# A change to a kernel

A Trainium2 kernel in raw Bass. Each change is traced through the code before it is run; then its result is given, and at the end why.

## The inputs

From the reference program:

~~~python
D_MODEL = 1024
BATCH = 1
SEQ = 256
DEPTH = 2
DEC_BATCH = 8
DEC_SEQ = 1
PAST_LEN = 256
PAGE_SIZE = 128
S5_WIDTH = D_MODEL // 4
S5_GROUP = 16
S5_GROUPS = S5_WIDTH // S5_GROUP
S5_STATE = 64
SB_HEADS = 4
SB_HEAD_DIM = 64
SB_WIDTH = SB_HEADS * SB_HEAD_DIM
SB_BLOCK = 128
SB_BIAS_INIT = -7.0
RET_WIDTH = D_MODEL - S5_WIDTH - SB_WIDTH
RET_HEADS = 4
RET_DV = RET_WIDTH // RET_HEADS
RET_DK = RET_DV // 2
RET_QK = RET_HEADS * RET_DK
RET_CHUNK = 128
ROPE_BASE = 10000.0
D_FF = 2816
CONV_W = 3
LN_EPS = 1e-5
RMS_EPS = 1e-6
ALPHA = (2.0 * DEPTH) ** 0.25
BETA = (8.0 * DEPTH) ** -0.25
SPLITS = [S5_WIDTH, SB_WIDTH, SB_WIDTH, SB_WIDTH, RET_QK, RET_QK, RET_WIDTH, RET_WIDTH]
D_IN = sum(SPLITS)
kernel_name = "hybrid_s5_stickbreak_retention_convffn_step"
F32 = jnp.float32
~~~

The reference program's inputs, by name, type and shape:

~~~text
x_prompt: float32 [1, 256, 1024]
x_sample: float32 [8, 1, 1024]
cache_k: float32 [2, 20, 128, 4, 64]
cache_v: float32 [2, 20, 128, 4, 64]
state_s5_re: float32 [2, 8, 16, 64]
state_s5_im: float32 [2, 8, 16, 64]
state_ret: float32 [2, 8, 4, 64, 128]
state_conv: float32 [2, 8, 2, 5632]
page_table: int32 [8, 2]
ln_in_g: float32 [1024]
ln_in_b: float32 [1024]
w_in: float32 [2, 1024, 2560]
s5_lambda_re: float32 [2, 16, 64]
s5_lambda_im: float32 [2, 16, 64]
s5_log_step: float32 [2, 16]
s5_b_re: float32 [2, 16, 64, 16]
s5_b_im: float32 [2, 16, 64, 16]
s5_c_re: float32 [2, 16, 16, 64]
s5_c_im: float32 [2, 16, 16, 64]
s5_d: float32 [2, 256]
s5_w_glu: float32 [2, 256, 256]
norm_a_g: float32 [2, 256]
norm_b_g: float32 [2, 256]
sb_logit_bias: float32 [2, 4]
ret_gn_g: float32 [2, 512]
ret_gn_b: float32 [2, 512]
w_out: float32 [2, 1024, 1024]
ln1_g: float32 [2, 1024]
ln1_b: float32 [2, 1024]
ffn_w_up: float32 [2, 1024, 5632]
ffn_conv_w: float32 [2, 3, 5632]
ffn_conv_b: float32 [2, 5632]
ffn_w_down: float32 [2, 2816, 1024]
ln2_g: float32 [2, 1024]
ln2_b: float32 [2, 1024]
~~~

◆ ◆ ◆ ◆

- Task brief -
Would you write out all of the data again, unchanged?

- Problem solution -
# A change to a kernel

A Trainium2 kernel in raw Bass. Each change is traced through the code before it is run; then its result is given, and at the end why.

## The inputs

From the reference program:

~~~python
D_MODEL = 1024
BATCH = 1
SEQ = 256
DEPTH = 2
DEC_BATCH = 8
DEC_SEQ = 1
PAST_LEN = 256
PAGE_SIZE = 128
S5_WIDTH = D_MODEL // 4
S5_GROUP = 16
S5_GROUPS = S5_WIDTH // S5_GROUP
S5_STATE = 64
SB_HEADS = 4
SB_HEAD_DIM = 64
SB_WIDTH = SB_HEADS * SB_HEAD_DIM
SB_BLOCK = 128
SB_BIAS_INIT = -7.0
RET_WIDTH = D_MODEL - S5_WIDTH - SB_WIDTH
RET_HEADS = 4
RET_DV = RET_WIDTH // RET_HEADS
RET_DK = RET_DV // 2
RET_QK = RET_HEADS * RET_DK
RET_CHUNK = 128
ROPE_BASE = 10000.0
D_FF = 2816
CONV_W = 3
LN_EPS = 1e-5
RMS_EPS = 1e-6
ALPHA = (2.0 * DEPTH) ** 0.25
BETA = (8.0 * DEPTH) ** -0.25
SPLITS = [S5_WIDTH, SB_WIDTH, SB_WIDTH, SB_WIDTH, RET_QK, RET_QK, RET_WIDTH, RET_WIDTH]
D_IN = sum(SPLITS)
kernel_name = "hybrid_s5_stickbreak_retention_convffn_step"
F32 = jnp.float32
~~~

The reference program's inputs, by name, type and shape:

~~~text
x_prompt: float32 [1, 256, 1024]
x_sample: float32 [8, 1, 1024]
cache_k: float32 [2, 20, 128, 4, 64]
cache_v: float32 [2, 20, 128, 4, 64]
state_s5_re: float32 [2, 8, 16, 64]
state_s5_im: float32 [2, 8, 16, 64]
state_ret: float32 [2, 8, 4, 64, 128]
state_conv: float32 [2, 8, 2, 5632]
page_table: int32 [8, 2]
ln_in_g: float32 [1024]
ln_in_b: float32 [1024]
w_in: float32 [2, 1024, 2560]
s5_lambda_re: float32 [2, 16, 64]
s5_lambda_im: float32 [2, 16, 64]
s5_log_step: float32 [2, 16]
s5_b_re: float32 [2, 16, 64, 16]
s5_b_im: float32 [2, 16, 64, 16]
s5_c_re: float32 [2, 16, 16, 64]
s5_c_im: float32 [2, 16, 16, 64]
s5_d: float32 [2, 256]
s5_w_glu: float32 [2, 256, 256]
norm_a_g: float32 [2, 256]
norm_b_g: float32 [2, 256]
sb_logit_bias: float32 [2, 4]
ret_gn_g: float32 [2, 512]
ret_gn_b: float32 [2, 512]
w_out: float32 [2, 1024, 1024]
ln1_g: float32 [2, 1024]
ln1_b: float32 [2, 1024]
ffn_w_up: float32 [2, 1024, 5632]
ffn_conv_w: float32 [2, 3, 5632]
ffn_conv_b: float32 [2, 5632]
ffn_w_down: float32 [2, 2816, 1024]
ln2_g: float32 [2, 1024]
ln2_b: float32 [2, 1024]
~~~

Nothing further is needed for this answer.